Task directions: Look below for the line containing "Verdict before the"; from there through the line containing "simulate(): machine quiescent", both lines included, please set down each line exactly and nothing else.

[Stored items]
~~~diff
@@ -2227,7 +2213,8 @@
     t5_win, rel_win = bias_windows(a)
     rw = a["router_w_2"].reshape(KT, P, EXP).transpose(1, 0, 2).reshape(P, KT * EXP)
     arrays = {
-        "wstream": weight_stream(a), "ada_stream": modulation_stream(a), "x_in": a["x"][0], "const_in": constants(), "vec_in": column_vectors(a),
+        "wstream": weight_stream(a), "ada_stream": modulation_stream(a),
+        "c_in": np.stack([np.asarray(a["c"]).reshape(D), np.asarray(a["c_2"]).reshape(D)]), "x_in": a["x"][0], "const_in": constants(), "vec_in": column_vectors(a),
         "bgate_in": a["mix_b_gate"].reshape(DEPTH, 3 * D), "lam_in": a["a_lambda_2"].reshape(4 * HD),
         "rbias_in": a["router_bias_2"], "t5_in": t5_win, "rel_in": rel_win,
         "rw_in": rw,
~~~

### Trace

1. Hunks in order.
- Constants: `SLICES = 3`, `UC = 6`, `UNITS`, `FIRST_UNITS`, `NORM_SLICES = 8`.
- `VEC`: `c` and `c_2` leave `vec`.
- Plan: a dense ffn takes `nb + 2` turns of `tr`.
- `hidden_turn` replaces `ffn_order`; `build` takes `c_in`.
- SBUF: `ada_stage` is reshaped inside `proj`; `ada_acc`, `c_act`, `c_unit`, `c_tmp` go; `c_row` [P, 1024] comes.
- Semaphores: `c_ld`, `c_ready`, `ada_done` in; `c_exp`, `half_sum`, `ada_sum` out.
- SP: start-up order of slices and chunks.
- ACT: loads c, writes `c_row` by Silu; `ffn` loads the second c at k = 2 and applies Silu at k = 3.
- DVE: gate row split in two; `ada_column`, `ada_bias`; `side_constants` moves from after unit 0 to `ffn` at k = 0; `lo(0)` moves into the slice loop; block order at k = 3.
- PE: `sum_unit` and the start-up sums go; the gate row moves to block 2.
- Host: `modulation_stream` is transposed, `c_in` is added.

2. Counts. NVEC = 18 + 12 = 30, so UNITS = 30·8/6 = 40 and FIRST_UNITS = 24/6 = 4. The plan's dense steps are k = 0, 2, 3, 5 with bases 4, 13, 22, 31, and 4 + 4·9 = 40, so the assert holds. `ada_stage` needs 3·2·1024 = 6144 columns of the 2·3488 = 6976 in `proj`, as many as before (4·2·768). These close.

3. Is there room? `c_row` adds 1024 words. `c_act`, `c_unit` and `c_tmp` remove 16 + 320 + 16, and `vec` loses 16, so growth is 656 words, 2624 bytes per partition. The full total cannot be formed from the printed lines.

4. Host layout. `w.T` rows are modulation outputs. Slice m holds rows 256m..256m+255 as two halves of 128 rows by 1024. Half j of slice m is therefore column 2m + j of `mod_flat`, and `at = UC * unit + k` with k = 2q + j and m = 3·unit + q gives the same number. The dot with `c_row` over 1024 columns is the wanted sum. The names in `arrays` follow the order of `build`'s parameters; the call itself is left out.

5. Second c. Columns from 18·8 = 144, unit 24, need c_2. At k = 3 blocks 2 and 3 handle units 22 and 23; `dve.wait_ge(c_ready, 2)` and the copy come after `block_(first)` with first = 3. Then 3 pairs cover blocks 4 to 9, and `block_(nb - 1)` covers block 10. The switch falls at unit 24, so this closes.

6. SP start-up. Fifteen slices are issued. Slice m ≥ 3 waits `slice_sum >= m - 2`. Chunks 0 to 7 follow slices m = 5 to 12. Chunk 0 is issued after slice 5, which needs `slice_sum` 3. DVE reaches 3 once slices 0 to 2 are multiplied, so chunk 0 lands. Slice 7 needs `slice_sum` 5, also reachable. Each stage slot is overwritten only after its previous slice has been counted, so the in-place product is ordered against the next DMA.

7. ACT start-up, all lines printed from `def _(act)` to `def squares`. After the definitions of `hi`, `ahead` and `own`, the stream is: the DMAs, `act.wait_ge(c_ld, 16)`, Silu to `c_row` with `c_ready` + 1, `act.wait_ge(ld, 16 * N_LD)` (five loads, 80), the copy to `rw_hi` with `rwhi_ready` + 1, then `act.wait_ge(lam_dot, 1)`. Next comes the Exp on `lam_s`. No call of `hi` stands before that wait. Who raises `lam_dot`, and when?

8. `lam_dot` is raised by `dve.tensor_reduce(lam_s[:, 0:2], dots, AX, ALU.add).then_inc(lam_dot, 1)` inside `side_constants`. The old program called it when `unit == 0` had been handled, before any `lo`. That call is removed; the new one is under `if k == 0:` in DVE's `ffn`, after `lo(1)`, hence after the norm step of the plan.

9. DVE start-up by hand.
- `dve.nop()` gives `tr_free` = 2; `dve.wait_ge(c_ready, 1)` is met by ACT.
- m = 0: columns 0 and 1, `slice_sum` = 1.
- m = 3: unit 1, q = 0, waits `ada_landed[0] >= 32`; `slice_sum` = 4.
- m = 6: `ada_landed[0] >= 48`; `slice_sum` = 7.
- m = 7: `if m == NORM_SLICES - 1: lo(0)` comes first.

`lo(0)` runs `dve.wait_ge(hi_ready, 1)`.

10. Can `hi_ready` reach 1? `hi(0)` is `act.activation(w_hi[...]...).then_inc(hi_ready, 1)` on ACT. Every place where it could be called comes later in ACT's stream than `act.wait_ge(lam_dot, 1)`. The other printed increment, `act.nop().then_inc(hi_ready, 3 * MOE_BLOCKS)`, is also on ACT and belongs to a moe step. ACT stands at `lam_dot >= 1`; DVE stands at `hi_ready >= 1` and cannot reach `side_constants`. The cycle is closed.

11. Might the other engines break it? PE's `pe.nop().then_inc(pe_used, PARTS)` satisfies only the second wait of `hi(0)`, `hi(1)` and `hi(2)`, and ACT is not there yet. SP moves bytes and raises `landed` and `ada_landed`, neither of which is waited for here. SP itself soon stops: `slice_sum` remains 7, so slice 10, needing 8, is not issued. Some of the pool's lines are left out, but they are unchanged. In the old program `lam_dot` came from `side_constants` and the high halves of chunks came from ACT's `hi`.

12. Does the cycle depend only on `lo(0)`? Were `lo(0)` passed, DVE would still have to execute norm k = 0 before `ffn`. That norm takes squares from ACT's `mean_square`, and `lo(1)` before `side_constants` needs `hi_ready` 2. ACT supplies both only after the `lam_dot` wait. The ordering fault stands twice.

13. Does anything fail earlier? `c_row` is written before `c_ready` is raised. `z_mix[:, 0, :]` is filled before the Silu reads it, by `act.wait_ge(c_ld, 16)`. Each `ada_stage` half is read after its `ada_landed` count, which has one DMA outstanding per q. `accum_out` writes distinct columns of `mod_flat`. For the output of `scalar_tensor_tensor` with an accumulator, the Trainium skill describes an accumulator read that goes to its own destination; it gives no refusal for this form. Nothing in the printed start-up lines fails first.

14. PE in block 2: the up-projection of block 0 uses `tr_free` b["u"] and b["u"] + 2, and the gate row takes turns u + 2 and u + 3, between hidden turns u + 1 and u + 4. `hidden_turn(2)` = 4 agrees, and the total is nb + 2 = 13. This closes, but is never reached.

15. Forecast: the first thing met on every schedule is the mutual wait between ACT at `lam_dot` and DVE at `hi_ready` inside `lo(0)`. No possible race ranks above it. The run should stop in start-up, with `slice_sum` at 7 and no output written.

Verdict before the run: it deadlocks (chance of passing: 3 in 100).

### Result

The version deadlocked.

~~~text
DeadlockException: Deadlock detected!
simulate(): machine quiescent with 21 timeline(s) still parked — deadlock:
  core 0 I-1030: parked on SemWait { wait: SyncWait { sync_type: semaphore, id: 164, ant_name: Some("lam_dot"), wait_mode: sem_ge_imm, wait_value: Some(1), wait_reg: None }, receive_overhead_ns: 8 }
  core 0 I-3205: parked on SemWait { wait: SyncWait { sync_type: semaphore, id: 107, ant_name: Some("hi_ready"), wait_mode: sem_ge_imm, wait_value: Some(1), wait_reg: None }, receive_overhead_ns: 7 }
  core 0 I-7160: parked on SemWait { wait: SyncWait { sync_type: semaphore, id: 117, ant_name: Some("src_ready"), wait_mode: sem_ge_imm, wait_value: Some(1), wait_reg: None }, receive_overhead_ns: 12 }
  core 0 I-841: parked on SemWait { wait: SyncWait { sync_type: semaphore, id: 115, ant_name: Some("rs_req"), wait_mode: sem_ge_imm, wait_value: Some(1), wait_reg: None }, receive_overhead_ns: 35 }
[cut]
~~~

Exercise output:
Verdict before the run: it deadlocks (chance of passing: 3 in 100).

### Result

The version deadlocked.

~~~text
DeadlockException: Deadlock detected!
simulate(): machine quiescent with 21 timeline(s) still parked — deadlock:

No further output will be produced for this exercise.